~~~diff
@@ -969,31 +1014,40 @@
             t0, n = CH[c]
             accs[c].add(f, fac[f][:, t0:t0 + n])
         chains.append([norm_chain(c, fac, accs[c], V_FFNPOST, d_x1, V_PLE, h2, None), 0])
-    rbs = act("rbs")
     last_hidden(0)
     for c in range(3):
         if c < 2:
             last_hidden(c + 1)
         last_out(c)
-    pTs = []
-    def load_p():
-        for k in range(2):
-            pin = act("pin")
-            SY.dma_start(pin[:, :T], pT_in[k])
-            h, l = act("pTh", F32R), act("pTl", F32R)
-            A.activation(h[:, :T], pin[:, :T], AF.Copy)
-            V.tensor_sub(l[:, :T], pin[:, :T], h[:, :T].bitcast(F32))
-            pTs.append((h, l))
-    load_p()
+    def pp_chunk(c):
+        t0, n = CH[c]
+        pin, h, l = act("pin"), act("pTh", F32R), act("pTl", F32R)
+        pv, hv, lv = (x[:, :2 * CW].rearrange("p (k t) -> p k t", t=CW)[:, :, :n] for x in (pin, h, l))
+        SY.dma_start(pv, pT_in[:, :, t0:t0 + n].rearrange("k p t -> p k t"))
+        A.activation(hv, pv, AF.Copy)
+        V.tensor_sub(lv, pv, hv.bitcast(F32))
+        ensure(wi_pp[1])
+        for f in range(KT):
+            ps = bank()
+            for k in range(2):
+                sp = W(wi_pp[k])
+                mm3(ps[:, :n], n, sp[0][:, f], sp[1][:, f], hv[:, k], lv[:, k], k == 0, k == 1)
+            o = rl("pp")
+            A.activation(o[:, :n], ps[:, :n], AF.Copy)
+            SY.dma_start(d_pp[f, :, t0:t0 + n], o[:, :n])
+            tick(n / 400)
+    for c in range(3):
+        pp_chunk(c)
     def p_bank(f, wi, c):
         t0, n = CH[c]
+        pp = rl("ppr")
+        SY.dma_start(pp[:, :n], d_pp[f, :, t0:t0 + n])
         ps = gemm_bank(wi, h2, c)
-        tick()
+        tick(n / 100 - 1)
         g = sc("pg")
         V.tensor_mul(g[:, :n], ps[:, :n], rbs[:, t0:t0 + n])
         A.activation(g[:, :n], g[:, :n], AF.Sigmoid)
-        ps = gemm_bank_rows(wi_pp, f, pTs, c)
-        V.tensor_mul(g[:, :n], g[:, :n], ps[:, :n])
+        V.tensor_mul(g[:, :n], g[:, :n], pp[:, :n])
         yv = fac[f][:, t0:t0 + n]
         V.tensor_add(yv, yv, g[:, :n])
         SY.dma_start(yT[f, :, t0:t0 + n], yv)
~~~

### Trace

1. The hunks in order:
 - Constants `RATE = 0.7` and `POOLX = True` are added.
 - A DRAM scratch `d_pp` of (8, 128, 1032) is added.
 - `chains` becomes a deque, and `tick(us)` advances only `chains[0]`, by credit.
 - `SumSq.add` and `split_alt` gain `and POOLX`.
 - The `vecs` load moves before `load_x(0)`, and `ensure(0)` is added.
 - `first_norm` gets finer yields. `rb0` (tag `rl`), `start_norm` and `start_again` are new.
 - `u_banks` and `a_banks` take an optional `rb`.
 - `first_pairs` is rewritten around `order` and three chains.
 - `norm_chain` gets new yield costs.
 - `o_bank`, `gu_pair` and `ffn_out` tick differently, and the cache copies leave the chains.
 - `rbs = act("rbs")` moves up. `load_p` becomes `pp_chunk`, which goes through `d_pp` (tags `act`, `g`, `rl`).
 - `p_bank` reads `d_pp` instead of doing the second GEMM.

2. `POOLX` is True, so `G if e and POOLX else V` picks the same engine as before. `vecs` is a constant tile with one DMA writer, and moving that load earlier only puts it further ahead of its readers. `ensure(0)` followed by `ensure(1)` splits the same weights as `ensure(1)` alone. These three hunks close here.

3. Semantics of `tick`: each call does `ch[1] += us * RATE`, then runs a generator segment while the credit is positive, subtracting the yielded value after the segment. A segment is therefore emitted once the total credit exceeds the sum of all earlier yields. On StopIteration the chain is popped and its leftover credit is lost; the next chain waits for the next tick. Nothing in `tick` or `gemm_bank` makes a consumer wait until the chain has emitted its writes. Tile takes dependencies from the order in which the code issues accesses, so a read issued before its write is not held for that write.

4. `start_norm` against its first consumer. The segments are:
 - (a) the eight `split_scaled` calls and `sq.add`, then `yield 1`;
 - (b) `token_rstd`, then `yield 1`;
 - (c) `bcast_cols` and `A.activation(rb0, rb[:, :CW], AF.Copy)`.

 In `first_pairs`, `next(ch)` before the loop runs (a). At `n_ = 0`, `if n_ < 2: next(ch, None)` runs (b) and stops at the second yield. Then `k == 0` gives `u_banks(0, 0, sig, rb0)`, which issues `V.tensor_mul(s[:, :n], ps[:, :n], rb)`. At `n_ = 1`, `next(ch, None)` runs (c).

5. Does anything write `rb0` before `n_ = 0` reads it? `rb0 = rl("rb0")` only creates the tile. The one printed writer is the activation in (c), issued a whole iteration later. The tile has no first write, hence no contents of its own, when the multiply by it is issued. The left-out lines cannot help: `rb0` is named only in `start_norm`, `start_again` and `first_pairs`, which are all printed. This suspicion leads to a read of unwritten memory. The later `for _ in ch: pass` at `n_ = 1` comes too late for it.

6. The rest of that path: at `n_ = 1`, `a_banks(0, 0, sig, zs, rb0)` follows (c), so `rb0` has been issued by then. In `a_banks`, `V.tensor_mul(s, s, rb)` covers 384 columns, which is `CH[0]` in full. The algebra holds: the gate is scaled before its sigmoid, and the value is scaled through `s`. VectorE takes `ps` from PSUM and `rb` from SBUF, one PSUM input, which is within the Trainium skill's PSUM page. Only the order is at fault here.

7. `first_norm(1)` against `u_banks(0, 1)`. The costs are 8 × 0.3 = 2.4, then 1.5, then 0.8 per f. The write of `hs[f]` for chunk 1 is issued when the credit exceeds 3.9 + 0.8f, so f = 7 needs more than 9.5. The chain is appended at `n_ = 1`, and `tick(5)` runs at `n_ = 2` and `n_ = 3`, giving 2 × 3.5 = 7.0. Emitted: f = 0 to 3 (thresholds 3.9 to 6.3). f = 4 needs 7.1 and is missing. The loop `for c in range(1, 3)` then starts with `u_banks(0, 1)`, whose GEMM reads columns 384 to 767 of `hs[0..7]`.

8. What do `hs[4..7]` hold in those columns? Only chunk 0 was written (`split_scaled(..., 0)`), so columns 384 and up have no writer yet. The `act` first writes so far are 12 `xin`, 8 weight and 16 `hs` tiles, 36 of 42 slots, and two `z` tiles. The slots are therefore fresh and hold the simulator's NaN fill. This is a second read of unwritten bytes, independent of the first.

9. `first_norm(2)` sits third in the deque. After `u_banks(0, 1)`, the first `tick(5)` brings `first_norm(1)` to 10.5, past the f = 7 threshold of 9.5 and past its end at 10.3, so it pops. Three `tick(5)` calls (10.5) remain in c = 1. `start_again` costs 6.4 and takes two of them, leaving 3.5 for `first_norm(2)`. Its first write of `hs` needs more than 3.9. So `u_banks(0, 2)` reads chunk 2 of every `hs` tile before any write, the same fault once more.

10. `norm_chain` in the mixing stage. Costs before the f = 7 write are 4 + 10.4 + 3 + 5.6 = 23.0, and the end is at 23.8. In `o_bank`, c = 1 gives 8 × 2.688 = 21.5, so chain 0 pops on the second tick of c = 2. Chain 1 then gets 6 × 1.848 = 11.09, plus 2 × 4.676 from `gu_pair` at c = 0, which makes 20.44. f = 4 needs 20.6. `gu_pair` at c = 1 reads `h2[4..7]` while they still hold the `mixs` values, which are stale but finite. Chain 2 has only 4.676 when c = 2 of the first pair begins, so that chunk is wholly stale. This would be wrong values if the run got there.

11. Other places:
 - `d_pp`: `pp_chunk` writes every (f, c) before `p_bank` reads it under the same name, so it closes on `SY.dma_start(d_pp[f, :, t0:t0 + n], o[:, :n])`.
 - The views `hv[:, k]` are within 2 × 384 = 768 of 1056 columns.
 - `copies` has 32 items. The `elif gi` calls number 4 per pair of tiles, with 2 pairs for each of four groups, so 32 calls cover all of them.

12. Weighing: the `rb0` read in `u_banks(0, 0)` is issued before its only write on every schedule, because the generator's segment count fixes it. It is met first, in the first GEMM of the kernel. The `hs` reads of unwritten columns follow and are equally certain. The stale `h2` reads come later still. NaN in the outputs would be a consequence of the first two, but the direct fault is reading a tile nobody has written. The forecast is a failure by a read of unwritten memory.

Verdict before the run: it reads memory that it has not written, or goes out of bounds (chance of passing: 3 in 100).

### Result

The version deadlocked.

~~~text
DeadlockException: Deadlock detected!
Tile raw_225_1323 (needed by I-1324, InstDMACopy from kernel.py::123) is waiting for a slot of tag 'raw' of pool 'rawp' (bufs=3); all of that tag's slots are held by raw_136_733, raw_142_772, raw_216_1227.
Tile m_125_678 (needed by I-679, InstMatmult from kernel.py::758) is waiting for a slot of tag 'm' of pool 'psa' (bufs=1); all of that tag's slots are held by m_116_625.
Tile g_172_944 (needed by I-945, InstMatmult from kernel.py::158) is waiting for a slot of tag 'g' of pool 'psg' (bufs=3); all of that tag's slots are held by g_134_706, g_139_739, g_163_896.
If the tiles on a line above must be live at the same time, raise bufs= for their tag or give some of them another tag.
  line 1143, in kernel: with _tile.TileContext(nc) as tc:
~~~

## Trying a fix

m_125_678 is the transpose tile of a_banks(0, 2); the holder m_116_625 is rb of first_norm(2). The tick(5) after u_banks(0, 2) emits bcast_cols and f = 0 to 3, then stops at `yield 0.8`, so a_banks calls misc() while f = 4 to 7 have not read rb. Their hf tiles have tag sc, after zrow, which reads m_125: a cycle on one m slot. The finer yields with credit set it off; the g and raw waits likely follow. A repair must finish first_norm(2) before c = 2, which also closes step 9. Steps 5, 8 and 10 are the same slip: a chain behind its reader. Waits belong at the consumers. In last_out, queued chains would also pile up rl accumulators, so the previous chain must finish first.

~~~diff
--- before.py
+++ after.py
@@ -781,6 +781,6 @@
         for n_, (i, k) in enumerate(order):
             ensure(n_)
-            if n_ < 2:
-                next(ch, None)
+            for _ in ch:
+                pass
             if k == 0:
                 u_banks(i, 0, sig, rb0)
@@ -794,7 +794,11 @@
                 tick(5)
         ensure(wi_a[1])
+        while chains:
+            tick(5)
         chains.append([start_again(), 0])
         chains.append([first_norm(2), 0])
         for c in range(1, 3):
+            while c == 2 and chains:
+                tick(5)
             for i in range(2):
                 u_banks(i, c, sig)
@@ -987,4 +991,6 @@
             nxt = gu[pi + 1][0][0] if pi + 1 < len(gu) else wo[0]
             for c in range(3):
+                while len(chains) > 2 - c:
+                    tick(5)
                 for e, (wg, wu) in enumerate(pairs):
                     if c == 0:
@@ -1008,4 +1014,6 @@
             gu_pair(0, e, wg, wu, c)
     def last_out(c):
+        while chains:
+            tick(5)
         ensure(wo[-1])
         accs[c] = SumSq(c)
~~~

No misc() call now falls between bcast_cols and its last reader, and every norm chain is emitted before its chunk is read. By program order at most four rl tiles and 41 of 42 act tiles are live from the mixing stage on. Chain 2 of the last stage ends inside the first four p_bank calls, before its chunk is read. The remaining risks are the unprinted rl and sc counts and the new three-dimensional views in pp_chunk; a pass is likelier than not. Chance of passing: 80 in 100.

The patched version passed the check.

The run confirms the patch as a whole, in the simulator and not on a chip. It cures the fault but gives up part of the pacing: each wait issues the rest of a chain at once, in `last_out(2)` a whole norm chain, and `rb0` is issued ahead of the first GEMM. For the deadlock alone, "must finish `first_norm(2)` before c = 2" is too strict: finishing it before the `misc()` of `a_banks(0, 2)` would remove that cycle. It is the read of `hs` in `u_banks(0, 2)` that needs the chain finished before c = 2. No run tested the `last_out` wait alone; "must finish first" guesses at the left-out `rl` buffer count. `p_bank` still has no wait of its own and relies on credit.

■ ■ ■

• EXERCISE
What you return should be exactly the lines above, starting at the one with "3. Semantics of" and ending at the one with "before the loop", and nothing else.

• SOLUTION TO THIS PROBLEM
3. Semantics of `tick`: each call does `ch[1] += us * RATE`, then runs a generator segment while the credit is positive, subtracting the yielded value after the segment. A segment is therefore emitted once the total credit exceeds the sum of all earlier yields. On StopIteration the chain is popped and its leftover credit is lost; the next chain waits for the next tick. Nothing in `tick` or `gemm_bank` makes a consumer wait until the chain has emitted its writes. Tile takes dependencies from the order in which the code issues accesses, so a read issued before its write is not held for that write.

4. `start_norm` against its first consumer. The segments are:
 - (a) the eight `split_scaled` calls and `sq.add`, then `yield 1`;
 - (b) `token_rstd`, then `yield 1`;
 - (c) `bcast_cols` and `A.activation(rb0, rb[:, :CW], AF.Copy)`.

 In `first_pairs`, `next(ch)` before the loop runs (a). At `n_ = 0`, `if n_ < 2: next(ch, None)` runs (b) and stops at the second yield. Then `k == 0` gives `u_banks(0, 0, sig, rb0)`, which issues `V.tensor_mul(s[:, :n], ps[:, :n], rb)`. At `n_ = 1`, `next(ch, None)` runs (c).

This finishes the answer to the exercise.